[Items from a dataset]

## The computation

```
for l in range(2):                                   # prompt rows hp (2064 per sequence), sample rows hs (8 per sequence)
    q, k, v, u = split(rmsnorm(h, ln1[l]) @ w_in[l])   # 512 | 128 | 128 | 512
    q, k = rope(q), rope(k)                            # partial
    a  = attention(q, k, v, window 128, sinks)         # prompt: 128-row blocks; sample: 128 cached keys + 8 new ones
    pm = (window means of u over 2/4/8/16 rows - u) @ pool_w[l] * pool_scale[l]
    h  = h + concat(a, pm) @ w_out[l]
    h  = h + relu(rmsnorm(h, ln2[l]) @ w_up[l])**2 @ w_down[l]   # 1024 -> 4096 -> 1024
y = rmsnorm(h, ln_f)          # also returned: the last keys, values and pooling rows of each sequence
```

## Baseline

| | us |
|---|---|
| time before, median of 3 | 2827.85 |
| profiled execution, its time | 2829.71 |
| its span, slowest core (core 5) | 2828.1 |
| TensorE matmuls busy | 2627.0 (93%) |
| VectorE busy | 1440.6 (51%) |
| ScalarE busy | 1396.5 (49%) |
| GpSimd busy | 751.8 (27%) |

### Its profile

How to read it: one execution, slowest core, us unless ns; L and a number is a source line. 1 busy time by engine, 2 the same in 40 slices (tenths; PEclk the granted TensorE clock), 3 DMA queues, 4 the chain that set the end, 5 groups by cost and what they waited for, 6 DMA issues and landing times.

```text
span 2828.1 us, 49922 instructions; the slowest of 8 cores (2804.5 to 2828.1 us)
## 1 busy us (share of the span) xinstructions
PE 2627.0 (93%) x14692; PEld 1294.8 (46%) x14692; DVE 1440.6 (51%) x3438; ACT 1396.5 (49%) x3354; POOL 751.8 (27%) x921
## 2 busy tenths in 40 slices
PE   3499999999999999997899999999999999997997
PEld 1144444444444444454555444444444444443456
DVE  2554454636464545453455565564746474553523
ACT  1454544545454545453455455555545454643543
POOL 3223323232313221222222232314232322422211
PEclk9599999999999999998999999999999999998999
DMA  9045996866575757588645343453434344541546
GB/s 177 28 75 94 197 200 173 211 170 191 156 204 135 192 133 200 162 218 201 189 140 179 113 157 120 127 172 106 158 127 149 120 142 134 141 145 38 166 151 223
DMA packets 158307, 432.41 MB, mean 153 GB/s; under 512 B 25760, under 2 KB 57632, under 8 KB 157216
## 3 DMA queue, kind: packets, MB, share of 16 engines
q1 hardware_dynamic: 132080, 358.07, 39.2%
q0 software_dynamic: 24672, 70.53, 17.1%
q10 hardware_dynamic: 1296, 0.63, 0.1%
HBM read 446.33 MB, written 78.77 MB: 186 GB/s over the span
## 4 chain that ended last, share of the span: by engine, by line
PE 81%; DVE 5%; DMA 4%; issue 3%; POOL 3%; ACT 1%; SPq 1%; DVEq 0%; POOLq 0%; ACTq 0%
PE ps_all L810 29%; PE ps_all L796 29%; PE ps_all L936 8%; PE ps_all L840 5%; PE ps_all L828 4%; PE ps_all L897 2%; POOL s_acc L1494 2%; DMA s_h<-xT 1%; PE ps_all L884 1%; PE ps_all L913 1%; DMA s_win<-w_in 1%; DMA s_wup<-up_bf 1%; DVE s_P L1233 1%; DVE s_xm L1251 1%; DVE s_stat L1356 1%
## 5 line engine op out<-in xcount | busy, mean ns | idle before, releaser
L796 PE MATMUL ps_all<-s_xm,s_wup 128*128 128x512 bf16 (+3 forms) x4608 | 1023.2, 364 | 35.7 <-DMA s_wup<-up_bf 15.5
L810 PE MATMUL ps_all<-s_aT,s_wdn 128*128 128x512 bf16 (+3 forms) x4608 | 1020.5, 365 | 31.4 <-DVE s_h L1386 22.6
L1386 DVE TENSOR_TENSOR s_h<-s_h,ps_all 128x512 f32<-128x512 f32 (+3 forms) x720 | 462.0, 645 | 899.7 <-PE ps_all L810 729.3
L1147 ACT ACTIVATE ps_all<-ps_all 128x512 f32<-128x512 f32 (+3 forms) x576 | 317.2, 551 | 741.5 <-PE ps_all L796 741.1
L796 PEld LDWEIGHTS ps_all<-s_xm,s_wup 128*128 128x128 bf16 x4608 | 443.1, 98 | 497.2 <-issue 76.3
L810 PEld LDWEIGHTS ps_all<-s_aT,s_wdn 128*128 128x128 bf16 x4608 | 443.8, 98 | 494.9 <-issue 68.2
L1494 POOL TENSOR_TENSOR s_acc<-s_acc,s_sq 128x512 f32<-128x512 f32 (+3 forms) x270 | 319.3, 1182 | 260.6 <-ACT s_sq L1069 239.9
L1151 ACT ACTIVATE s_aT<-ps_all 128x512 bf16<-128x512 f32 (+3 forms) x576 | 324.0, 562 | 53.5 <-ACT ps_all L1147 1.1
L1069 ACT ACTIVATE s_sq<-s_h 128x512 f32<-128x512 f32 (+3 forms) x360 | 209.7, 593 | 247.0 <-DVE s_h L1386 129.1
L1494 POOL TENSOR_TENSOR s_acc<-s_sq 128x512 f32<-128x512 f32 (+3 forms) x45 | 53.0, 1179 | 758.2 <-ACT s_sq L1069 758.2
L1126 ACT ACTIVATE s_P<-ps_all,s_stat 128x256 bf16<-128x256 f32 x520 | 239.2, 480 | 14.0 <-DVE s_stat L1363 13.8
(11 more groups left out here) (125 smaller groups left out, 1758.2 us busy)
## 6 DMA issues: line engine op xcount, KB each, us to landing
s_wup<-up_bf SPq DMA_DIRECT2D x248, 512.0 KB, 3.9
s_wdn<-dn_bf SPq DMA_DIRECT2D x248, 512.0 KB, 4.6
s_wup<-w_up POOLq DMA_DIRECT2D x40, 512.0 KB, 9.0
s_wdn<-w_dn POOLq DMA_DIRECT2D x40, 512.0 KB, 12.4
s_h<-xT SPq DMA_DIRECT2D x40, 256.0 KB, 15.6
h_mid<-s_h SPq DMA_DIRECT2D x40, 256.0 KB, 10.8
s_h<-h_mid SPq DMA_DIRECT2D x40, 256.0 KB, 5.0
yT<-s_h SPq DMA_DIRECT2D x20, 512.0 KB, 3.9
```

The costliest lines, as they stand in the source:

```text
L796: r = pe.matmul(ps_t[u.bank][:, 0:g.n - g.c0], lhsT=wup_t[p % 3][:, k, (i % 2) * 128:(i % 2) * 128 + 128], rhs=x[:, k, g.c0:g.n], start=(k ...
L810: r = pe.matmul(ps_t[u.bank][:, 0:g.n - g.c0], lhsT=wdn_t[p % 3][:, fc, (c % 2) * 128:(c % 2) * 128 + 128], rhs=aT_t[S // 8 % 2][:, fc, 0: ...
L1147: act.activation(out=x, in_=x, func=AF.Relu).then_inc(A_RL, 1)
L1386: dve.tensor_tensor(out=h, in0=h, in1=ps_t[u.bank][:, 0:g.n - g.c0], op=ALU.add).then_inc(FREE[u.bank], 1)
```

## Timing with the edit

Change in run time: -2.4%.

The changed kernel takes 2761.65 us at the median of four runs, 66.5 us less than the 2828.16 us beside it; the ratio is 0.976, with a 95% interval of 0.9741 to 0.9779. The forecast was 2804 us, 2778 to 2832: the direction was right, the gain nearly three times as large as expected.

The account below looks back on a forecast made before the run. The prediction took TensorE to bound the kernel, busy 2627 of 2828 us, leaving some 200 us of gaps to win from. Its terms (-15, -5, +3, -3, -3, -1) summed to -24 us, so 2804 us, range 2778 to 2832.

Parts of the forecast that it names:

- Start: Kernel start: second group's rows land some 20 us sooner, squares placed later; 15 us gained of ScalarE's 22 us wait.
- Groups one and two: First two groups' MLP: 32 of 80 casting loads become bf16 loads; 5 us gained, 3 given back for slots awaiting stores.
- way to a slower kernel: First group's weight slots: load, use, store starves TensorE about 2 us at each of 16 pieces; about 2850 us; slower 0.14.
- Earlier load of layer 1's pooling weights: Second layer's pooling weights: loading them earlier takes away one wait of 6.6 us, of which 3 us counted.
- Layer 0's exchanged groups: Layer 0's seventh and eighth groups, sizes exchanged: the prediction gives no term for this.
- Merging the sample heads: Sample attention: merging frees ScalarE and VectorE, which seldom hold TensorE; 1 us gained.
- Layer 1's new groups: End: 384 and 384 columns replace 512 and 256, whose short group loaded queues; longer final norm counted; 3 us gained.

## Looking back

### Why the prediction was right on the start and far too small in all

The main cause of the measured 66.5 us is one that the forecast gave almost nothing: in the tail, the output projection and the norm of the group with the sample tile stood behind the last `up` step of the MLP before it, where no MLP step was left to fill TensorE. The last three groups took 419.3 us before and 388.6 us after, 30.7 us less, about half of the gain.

» **REQUIREMENT**: Every line of the records above where the string "median" is found should be copied.

» **RESULT OF THIS TASK**:
| time before, median of 3 | 2827.85 |
The changed kernel takes 2761.65 us at the median of four runs, 66.5 us less than the 2828.16 us beside it; the ratio is 0.976, with a 95% interval of 0.9741 to 0.9779. The forecast was 2804 us, 2778 to 2832: the direction was right, the gain nearly three times as large as expected.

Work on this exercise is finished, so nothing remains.